:: Extracted information ::

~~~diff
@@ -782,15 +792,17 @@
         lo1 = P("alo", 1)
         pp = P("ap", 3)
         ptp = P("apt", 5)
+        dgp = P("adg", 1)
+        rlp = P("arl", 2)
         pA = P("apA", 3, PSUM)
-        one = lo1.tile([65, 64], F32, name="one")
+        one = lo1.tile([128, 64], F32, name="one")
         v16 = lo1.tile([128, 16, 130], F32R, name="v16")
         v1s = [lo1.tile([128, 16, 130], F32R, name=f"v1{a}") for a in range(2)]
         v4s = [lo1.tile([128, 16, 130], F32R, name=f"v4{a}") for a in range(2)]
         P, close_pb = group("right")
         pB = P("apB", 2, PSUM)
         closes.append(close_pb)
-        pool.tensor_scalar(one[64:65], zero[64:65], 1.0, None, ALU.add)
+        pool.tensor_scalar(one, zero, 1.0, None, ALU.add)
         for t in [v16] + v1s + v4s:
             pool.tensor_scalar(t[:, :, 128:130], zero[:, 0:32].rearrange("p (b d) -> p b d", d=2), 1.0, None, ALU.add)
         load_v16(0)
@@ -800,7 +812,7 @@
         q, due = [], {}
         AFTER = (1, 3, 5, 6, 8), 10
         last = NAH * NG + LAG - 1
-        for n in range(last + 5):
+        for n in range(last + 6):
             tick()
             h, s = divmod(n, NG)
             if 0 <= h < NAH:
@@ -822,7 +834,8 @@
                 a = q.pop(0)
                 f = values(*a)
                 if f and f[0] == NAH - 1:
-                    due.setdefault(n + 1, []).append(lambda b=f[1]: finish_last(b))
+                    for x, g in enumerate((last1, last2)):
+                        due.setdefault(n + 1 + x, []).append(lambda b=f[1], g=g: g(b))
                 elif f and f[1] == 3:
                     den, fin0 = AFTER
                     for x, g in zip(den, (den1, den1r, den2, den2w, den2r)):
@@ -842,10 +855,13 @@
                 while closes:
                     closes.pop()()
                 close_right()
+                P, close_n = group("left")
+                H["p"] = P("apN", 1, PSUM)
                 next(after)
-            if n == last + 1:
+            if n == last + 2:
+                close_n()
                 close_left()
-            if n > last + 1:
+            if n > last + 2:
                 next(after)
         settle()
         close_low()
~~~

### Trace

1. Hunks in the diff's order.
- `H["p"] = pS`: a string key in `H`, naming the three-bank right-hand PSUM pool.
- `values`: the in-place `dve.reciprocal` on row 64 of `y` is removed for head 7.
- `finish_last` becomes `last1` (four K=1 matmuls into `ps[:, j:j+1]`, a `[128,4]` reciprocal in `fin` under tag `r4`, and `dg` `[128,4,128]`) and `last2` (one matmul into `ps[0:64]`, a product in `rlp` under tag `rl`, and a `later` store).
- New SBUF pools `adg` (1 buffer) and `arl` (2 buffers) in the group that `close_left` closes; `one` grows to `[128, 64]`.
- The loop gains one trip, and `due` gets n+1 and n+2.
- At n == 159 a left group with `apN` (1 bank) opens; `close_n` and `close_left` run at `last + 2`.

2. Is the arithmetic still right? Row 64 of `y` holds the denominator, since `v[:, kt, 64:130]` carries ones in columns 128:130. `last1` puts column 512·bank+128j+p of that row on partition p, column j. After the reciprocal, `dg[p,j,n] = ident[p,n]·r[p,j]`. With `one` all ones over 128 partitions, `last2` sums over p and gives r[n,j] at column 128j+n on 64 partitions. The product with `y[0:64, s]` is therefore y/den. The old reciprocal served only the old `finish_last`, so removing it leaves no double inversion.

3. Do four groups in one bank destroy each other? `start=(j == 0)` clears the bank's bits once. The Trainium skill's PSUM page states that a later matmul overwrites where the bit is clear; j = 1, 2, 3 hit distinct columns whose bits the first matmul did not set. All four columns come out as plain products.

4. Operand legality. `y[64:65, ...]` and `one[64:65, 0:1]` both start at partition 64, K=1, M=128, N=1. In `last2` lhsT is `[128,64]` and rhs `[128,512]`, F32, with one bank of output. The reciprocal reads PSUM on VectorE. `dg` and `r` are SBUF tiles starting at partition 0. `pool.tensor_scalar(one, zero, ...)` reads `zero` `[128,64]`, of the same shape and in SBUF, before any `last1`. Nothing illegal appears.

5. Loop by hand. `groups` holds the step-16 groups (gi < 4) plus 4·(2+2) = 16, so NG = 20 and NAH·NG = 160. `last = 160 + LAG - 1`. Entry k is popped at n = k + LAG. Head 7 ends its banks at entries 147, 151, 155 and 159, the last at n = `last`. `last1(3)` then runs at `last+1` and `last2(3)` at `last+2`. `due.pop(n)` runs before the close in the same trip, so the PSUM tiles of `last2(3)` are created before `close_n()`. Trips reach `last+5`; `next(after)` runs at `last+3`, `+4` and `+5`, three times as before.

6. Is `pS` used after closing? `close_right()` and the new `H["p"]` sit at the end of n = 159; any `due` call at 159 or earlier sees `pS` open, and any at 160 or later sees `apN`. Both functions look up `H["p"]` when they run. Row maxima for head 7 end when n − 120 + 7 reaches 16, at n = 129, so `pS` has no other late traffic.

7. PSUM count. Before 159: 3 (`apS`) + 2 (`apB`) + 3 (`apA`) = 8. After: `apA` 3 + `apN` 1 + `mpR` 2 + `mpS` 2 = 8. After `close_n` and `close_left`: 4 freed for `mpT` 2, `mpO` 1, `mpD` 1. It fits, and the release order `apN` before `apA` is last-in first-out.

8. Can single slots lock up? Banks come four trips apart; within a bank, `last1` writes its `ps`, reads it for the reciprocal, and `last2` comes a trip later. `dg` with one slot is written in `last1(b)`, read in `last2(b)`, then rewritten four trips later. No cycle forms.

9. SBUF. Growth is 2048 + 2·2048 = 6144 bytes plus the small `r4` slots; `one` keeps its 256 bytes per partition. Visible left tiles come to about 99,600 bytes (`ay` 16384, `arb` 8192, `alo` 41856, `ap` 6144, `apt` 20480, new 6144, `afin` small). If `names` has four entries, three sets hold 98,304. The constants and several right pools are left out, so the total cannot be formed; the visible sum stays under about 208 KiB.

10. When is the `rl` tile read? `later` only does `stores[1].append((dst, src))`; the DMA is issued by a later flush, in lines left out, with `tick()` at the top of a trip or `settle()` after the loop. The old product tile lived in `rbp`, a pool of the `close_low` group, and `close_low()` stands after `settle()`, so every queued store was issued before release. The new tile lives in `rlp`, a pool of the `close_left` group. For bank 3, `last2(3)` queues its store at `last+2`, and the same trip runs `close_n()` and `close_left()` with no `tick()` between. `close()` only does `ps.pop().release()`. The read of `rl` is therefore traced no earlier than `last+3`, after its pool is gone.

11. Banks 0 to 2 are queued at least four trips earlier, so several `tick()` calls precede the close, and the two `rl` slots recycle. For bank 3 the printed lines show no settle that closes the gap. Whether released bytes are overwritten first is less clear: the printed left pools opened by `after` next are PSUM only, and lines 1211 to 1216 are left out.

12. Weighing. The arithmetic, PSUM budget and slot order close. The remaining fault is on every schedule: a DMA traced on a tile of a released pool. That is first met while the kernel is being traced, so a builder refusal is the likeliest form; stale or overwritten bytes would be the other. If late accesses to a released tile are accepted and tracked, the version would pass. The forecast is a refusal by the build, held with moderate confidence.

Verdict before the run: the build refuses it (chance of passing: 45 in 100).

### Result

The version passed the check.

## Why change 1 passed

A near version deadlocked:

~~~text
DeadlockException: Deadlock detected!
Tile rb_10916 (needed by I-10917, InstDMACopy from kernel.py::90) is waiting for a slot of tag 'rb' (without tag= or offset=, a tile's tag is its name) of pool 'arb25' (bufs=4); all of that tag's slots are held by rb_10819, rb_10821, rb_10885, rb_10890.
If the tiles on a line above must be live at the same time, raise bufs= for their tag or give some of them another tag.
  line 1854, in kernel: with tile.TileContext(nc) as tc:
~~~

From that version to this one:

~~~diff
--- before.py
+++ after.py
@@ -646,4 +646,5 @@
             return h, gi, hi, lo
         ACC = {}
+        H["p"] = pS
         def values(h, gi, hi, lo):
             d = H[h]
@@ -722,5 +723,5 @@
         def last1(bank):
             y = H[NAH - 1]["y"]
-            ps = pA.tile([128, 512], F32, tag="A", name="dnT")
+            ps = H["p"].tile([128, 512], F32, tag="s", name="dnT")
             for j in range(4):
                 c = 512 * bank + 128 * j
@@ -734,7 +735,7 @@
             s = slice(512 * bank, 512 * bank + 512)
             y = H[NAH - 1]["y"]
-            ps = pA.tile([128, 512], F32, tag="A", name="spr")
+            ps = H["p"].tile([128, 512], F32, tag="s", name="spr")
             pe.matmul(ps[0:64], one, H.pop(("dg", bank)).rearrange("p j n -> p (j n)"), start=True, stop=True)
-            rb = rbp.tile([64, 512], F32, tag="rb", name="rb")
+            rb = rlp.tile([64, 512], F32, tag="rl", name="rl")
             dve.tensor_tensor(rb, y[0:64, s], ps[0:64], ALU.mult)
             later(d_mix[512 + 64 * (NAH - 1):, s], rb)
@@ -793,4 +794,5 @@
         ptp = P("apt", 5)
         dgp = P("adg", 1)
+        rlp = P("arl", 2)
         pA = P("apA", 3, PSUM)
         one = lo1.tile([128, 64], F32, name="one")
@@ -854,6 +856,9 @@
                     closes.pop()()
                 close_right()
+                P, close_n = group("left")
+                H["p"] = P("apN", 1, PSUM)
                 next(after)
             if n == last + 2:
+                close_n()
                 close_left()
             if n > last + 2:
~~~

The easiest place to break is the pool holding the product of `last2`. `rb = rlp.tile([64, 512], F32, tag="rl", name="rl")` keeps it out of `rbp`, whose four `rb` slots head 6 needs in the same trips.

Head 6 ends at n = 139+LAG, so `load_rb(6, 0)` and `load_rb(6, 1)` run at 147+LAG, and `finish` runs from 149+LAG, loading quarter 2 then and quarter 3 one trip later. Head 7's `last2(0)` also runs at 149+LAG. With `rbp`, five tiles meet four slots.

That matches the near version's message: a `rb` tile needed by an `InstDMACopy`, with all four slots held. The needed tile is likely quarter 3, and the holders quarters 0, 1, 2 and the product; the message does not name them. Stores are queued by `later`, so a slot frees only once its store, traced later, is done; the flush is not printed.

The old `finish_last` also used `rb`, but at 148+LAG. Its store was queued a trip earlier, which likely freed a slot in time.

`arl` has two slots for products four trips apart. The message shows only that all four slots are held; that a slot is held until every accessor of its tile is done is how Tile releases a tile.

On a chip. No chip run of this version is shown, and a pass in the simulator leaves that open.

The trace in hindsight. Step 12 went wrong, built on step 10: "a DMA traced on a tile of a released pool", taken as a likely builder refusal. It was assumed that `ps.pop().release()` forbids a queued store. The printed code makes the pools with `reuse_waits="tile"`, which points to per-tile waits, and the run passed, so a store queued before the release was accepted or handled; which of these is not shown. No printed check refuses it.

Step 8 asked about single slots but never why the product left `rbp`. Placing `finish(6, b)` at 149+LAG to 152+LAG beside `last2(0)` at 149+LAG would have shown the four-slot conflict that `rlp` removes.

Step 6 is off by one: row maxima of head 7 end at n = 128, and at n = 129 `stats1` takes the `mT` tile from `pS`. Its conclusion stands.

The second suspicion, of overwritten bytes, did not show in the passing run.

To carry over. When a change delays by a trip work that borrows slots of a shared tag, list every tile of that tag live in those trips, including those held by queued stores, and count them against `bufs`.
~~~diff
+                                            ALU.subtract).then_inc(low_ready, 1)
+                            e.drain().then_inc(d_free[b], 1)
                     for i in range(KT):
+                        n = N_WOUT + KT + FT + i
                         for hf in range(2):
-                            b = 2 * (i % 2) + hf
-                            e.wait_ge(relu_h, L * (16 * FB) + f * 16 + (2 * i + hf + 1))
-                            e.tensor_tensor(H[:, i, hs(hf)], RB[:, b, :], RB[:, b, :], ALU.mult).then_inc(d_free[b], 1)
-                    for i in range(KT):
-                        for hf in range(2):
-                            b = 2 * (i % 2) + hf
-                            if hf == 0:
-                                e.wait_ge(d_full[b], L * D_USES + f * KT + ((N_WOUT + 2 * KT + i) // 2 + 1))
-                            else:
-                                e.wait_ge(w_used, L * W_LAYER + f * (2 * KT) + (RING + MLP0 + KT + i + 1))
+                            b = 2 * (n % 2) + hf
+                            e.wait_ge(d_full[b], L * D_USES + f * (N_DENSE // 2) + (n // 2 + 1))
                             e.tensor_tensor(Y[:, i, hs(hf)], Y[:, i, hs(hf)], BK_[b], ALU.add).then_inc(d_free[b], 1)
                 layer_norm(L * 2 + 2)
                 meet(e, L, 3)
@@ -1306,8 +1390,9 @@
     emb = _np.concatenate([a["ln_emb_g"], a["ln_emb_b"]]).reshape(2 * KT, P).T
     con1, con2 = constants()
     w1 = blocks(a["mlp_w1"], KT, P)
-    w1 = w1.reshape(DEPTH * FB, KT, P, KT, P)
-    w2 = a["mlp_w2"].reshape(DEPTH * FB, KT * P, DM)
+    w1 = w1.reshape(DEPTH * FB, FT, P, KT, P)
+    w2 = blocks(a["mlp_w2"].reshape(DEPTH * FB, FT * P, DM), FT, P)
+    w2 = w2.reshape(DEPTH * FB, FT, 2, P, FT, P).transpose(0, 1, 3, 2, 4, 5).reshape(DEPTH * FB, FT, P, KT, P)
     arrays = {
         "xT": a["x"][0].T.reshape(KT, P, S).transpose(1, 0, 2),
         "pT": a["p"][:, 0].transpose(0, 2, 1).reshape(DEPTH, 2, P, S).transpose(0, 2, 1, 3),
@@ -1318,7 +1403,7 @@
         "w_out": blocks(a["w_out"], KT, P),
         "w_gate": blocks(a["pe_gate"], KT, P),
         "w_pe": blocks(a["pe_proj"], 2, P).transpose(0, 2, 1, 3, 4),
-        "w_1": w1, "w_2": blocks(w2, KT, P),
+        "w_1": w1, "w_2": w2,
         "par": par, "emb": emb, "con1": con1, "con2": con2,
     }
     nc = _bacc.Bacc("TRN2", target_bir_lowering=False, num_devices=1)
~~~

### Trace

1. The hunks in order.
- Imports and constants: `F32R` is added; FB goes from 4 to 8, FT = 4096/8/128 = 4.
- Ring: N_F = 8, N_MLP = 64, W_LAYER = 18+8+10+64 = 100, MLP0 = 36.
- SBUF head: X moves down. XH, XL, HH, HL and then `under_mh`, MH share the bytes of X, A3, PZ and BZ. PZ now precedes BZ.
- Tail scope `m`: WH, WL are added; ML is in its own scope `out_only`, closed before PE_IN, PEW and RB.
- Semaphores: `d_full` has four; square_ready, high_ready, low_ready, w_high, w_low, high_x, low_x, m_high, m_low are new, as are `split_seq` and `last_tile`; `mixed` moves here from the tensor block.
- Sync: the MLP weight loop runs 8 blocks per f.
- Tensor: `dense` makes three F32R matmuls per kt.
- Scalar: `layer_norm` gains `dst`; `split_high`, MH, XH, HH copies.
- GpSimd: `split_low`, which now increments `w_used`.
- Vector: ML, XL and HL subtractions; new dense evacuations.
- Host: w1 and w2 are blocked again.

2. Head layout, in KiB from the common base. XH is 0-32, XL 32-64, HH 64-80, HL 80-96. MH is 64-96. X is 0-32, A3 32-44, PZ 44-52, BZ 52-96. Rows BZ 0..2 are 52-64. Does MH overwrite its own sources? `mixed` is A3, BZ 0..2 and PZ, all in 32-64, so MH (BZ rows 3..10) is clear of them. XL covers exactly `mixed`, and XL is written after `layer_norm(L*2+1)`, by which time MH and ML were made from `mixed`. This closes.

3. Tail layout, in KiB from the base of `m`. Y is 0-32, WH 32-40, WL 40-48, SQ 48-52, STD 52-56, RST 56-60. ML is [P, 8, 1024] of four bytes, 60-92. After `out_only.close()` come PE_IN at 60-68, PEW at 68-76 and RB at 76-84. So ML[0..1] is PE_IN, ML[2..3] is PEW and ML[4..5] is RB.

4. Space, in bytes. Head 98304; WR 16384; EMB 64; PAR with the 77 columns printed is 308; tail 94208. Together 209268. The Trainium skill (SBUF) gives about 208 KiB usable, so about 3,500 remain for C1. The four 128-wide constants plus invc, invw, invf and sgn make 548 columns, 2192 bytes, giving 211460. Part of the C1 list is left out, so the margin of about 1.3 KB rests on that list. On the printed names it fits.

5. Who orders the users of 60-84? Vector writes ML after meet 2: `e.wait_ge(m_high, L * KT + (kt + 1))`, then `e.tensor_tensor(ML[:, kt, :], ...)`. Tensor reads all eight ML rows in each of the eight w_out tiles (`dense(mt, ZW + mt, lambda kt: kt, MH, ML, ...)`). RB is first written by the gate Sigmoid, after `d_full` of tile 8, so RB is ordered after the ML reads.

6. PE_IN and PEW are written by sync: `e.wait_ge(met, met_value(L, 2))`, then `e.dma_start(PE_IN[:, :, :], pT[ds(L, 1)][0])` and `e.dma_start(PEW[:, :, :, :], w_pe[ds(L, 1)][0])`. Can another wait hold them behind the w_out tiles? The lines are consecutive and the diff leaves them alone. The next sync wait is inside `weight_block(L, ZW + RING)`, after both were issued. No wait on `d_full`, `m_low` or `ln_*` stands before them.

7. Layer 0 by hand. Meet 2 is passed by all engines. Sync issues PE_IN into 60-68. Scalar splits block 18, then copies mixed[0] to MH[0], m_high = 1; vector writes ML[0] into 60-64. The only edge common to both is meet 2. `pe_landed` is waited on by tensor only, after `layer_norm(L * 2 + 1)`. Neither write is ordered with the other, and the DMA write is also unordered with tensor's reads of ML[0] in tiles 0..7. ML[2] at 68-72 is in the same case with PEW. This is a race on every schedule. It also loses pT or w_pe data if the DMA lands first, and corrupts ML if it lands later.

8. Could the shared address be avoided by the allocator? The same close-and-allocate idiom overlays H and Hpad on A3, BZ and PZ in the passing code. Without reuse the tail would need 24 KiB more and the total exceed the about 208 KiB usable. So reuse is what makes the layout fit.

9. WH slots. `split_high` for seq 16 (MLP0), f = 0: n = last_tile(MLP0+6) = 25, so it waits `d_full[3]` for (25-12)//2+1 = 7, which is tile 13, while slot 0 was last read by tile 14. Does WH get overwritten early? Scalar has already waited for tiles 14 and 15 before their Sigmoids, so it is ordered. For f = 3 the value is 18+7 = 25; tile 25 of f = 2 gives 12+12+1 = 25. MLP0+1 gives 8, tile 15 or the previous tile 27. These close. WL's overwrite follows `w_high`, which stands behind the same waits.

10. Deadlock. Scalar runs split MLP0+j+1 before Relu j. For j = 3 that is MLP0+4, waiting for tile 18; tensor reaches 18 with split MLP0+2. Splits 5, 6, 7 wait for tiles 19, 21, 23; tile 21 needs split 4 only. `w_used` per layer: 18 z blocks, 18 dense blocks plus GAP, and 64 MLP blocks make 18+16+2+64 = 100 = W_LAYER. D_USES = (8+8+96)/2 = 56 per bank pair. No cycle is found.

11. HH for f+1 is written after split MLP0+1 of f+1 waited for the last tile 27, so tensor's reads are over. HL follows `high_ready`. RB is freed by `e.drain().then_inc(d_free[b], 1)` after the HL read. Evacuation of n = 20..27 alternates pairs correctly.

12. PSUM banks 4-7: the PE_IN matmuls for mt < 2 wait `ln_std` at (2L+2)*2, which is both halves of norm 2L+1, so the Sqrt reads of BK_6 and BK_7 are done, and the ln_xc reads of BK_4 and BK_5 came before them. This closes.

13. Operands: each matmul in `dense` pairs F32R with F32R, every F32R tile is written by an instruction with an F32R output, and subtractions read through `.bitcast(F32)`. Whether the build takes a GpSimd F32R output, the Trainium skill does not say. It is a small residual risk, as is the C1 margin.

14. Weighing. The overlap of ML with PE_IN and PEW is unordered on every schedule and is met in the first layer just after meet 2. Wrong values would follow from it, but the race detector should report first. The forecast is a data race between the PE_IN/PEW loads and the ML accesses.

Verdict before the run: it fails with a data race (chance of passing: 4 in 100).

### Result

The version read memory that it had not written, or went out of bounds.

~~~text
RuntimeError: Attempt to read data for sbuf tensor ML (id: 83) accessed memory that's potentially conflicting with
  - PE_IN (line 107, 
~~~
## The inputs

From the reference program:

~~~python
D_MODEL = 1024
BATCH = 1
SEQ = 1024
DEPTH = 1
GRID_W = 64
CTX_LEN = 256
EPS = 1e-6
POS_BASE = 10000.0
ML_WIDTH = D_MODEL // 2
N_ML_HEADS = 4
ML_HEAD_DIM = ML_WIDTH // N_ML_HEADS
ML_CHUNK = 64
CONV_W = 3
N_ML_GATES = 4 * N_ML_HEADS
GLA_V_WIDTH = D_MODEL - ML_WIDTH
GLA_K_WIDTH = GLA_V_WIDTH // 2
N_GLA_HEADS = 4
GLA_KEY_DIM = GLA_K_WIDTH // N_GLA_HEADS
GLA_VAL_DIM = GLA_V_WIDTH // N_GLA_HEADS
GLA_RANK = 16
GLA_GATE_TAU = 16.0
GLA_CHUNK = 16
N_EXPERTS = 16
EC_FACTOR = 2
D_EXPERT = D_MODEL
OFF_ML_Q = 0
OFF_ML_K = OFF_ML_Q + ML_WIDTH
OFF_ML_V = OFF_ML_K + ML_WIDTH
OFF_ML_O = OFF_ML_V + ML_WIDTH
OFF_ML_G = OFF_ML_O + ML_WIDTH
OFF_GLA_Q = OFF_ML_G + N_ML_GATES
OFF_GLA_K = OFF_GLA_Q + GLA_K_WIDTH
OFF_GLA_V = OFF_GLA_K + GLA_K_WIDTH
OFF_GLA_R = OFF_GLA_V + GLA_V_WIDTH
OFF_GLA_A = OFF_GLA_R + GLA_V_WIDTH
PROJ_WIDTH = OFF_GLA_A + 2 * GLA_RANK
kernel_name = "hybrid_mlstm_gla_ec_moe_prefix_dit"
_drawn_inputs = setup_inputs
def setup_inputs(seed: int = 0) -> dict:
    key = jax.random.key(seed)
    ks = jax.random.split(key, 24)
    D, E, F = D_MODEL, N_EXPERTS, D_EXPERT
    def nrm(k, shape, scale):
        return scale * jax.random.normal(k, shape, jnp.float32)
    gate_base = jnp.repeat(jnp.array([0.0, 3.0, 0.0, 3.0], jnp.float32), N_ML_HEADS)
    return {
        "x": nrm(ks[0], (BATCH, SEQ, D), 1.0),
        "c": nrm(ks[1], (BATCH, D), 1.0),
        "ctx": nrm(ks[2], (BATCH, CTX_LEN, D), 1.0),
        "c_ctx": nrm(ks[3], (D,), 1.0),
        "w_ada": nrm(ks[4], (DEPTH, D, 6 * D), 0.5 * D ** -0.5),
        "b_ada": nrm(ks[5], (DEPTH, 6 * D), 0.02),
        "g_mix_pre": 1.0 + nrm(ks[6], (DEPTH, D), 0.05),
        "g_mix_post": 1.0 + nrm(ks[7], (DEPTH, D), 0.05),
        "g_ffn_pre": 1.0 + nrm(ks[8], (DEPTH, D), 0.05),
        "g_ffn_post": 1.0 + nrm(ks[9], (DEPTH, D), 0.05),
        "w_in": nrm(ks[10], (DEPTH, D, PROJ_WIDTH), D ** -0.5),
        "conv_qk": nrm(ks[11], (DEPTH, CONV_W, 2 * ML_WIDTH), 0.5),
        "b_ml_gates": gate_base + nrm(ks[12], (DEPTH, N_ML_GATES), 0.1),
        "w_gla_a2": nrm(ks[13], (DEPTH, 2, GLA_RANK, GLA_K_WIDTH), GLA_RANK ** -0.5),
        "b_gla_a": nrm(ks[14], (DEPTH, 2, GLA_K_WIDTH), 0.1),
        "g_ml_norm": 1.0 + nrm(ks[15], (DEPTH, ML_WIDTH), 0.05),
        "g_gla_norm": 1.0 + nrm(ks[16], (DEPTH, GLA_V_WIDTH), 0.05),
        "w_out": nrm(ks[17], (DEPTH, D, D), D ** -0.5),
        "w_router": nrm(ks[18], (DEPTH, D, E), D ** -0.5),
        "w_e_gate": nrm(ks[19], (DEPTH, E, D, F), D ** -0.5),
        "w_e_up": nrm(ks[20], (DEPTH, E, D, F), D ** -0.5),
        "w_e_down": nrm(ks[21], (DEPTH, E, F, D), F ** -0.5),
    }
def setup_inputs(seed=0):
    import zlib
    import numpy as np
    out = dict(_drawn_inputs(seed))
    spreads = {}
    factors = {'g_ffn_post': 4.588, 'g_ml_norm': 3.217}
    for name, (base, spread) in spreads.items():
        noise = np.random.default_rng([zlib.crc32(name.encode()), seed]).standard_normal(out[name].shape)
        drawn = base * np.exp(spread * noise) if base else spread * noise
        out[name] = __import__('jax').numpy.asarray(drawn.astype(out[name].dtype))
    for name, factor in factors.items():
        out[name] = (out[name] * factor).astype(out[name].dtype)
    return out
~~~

:::

* [About this exercise]
The required output is the stretch of entries above from the line containing "matmuls per kt." through the line containing "- Host: w1 and w2 are blocked again.", reproduced exactly.

* [Problem solution]
- Tensor: `dense` makes three F32R matmuls per kt.
- Scalar: `layer_norm` gains `dst`; `split_high`, MH, XH, HH copies.
- GpSimd: `split_low`, which now increments `w_used`.
- Vector: ML, XL and HL subtractions; new dense evacuations.
- Host: w1 and w2 are blocked again.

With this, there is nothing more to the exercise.